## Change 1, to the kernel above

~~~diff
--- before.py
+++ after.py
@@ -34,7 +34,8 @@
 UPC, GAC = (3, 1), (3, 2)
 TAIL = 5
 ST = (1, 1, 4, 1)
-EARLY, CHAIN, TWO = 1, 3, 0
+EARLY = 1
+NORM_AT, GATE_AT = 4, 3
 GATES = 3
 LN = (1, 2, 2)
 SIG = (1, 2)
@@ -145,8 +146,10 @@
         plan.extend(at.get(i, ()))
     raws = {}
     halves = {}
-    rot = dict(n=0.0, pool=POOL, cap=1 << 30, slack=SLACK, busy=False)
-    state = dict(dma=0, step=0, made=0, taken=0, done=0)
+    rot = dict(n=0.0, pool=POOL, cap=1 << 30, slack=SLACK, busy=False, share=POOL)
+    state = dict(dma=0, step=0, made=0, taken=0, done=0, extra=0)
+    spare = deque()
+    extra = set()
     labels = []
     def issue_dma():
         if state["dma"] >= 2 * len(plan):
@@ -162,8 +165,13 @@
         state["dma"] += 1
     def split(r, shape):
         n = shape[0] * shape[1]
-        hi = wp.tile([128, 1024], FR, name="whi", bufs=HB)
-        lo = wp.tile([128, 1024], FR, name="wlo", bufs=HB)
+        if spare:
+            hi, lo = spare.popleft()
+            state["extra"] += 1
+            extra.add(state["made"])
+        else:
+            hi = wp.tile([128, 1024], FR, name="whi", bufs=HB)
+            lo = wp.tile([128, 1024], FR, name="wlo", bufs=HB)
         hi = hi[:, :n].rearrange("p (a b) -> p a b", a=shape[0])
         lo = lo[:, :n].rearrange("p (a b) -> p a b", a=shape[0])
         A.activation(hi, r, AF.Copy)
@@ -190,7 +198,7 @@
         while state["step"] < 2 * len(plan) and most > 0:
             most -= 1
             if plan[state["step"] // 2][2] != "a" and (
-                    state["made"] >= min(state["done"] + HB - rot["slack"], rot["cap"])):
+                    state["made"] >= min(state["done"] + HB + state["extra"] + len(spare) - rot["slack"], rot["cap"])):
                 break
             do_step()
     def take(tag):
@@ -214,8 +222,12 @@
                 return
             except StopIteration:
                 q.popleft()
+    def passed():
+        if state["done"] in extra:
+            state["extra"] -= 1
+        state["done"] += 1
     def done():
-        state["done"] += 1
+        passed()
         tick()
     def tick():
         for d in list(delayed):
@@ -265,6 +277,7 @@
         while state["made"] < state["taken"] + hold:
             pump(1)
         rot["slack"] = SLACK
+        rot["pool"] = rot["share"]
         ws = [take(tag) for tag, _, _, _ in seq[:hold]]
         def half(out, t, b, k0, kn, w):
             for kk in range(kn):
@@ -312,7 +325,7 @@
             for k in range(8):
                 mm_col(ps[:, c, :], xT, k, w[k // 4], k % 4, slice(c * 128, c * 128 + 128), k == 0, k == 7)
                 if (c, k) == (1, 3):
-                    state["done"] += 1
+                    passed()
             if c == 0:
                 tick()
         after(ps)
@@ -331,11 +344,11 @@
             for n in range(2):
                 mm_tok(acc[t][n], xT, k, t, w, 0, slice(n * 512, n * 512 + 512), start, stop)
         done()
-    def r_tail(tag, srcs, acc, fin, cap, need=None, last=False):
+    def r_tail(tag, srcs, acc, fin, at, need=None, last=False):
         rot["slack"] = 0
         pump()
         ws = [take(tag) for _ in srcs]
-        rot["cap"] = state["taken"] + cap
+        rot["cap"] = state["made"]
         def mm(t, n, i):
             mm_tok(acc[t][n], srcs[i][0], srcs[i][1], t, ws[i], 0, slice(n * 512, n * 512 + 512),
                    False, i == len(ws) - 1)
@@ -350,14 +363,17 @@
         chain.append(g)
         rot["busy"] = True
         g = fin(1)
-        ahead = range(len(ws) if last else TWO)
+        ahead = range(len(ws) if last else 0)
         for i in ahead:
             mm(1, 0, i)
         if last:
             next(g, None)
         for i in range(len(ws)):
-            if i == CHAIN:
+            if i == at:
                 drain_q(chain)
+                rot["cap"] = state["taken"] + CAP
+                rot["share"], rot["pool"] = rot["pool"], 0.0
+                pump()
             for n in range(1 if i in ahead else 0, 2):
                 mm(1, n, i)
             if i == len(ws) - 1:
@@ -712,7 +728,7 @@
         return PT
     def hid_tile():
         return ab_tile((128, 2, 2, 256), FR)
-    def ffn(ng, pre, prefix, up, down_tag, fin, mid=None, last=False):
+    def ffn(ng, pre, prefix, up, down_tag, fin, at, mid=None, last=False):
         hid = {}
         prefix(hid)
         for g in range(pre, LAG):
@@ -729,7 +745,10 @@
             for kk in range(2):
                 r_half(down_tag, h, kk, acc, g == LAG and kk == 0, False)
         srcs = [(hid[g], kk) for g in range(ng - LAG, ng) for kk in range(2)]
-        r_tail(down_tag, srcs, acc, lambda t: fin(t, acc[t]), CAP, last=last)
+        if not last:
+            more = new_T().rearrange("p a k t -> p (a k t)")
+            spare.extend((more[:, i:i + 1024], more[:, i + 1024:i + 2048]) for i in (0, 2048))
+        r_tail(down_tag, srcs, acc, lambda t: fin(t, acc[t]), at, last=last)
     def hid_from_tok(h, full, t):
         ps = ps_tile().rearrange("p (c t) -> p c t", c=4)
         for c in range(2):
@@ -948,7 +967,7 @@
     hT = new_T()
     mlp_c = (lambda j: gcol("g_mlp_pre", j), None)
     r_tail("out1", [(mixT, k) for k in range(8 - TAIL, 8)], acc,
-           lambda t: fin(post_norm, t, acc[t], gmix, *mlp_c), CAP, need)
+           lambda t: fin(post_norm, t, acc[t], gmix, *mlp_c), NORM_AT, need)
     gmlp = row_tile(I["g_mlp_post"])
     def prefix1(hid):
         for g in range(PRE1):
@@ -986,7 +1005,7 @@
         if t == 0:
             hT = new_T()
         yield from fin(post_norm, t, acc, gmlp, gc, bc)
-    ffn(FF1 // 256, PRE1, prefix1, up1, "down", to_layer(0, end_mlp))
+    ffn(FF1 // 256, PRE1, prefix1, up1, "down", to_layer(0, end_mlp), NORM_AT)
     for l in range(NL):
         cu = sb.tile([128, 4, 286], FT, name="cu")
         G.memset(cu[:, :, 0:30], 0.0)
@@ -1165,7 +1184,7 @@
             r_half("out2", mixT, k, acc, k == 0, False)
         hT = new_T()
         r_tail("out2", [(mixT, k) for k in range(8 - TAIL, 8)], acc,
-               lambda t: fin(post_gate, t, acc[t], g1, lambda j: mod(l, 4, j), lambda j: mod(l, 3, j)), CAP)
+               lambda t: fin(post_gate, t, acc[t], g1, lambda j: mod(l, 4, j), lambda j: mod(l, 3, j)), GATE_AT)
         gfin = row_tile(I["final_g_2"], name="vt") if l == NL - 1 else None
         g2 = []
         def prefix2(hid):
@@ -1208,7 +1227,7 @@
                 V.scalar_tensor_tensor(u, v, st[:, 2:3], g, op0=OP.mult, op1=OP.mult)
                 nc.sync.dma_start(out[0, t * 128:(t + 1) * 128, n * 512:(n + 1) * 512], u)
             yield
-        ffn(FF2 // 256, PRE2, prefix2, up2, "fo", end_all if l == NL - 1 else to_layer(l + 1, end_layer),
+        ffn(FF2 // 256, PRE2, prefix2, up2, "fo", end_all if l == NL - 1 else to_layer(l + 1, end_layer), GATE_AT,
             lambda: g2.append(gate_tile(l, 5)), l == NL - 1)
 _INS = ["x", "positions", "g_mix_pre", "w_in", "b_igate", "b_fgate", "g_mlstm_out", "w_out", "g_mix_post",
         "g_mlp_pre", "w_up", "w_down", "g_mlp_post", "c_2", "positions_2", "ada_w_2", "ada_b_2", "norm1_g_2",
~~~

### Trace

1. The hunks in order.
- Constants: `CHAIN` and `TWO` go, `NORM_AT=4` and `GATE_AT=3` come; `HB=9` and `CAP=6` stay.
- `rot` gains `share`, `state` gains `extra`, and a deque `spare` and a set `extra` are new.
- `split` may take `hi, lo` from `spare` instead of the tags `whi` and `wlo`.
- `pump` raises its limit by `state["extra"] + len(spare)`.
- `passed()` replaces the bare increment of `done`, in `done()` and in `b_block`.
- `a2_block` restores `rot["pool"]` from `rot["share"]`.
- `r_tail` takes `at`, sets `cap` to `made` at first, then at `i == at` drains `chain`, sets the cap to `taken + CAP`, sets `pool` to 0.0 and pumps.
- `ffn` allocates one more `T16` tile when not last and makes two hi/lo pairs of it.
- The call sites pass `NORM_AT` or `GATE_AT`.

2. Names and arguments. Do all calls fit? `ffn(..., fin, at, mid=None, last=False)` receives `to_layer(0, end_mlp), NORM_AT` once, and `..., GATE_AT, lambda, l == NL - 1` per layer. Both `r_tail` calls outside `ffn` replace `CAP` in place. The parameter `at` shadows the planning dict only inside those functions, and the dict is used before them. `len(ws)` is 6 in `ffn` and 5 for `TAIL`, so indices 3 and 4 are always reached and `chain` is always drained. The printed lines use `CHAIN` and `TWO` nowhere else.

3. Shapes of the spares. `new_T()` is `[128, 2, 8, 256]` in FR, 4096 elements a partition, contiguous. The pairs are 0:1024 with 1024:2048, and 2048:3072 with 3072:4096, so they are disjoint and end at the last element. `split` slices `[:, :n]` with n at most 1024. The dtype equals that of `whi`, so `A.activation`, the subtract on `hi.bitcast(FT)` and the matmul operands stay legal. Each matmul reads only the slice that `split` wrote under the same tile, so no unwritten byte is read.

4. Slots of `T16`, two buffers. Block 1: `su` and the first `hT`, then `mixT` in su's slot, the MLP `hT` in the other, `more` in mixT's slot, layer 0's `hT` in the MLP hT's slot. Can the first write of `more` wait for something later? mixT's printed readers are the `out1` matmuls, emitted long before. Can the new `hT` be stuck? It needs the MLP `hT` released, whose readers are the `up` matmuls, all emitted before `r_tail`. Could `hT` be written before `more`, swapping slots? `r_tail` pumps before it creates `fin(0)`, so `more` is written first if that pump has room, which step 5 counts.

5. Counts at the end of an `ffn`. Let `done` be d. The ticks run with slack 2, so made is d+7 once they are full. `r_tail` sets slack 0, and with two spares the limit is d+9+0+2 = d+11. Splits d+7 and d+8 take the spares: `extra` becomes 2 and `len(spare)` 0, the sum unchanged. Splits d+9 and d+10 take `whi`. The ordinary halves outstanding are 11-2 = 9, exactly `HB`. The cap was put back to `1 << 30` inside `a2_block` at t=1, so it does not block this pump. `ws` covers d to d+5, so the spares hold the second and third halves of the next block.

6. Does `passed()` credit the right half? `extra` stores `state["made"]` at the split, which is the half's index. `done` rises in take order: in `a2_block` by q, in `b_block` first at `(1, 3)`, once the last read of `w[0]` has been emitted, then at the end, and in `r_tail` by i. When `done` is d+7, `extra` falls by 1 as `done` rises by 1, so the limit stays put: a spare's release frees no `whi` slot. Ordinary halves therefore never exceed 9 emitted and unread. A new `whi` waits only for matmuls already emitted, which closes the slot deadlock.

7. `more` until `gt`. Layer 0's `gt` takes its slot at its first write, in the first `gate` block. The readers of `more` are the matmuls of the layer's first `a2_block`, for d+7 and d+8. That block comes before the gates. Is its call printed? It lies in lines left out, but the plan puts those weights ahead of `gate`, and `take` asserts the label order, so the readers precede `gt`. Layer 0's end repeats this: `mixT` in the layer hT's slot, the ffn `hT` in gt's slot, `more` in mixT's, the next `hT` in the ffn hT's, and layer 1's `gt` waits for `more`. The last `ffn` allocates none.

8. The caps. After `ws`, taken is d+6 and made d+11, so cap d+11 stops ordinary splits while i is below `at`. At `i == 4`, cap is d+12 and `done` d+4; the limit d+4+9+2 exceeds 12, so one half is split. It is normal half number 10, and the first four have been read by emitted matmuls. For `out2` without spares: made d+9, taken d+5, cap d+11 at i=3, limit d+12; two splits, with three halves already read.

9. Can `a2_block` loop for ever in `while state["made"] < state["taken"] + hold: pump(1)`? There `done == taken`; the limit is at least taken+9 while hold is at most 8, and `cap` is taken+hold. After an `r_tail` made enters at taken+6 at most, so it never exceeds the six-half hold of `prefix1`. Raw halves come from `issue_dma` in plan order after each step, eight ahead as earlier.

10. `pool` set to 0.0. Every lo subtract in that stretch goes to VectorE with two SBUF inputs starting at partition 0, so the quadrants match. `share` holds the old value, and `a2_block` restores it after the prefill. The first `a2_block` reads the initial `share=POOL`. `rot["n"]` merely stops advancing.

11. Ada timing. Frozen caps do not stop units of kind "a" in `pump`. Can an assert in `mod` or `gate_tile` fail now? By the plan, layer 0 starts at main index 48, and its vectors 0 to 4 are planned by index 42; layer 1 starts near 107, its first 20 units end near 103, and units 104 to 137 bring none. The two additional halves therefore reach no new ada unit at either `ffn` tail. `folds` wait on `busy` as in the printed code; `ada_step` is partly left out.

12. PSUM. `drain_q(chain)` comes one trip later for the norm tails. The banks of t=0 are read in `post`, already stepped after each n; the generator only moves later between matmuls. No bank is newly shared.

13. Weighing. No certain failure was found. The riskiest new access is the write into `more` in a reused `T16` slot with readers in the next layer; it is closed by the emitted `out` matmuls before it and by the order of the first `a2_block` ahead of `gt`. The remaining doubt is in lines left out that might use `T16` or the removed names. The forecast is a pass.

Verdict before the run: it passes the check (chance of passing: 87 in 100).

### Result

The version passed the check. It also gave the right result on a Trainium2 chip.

PROBLEM: Beginning at the first line above, repeat exactly until the line containing "n = shape[0] * shape[1]", which is included.

SOLVED PROBLEM:
## Change 1, to the kernel above

~~~diff
--- before.py
+++ after.py
@@ -34,7 +34,8 @@
 UPC, GAC = (3, 1), (3, 2)
 TAIL = 5
 ST = (1, 1, 4, 1)
-EARLY, CHAIN, TWO = 1, 3, 0
+EARLY = 1
+NORM_AT, GATE_AT = 4, 3
 GATES = 3
 LN = (1, 2, 2)
 SIG = (1, 2)
@@ -145,8 +146,10 @@
         plan.extend(at.get(i, ()))
     raws = {}
     halves = {}
-    rot = dict(n=0.0, pool=POOL, cap=1 << 30, slack=SLACK, busy=False)
-    state = dict(dma=0, step=0, made=0, taken=0, done=0)
+    rot = dict(n=0.0, pool=POOL, cap=1 << 30, slack=SLACK, busy=False, share=POOL)
+    state = dict(dma=0, step=0, made=0, taken=0, done=0, extra=0)
+    spare = deque()
+    extra = set()
     labels = []
     def issue_dma():
         if state["dma"] >= 2 * len(plan):
@@ -162,8 +165,13 @@
         state["dma"] += 1
     def split(r, shape):
         n = shape[0] * shape[1]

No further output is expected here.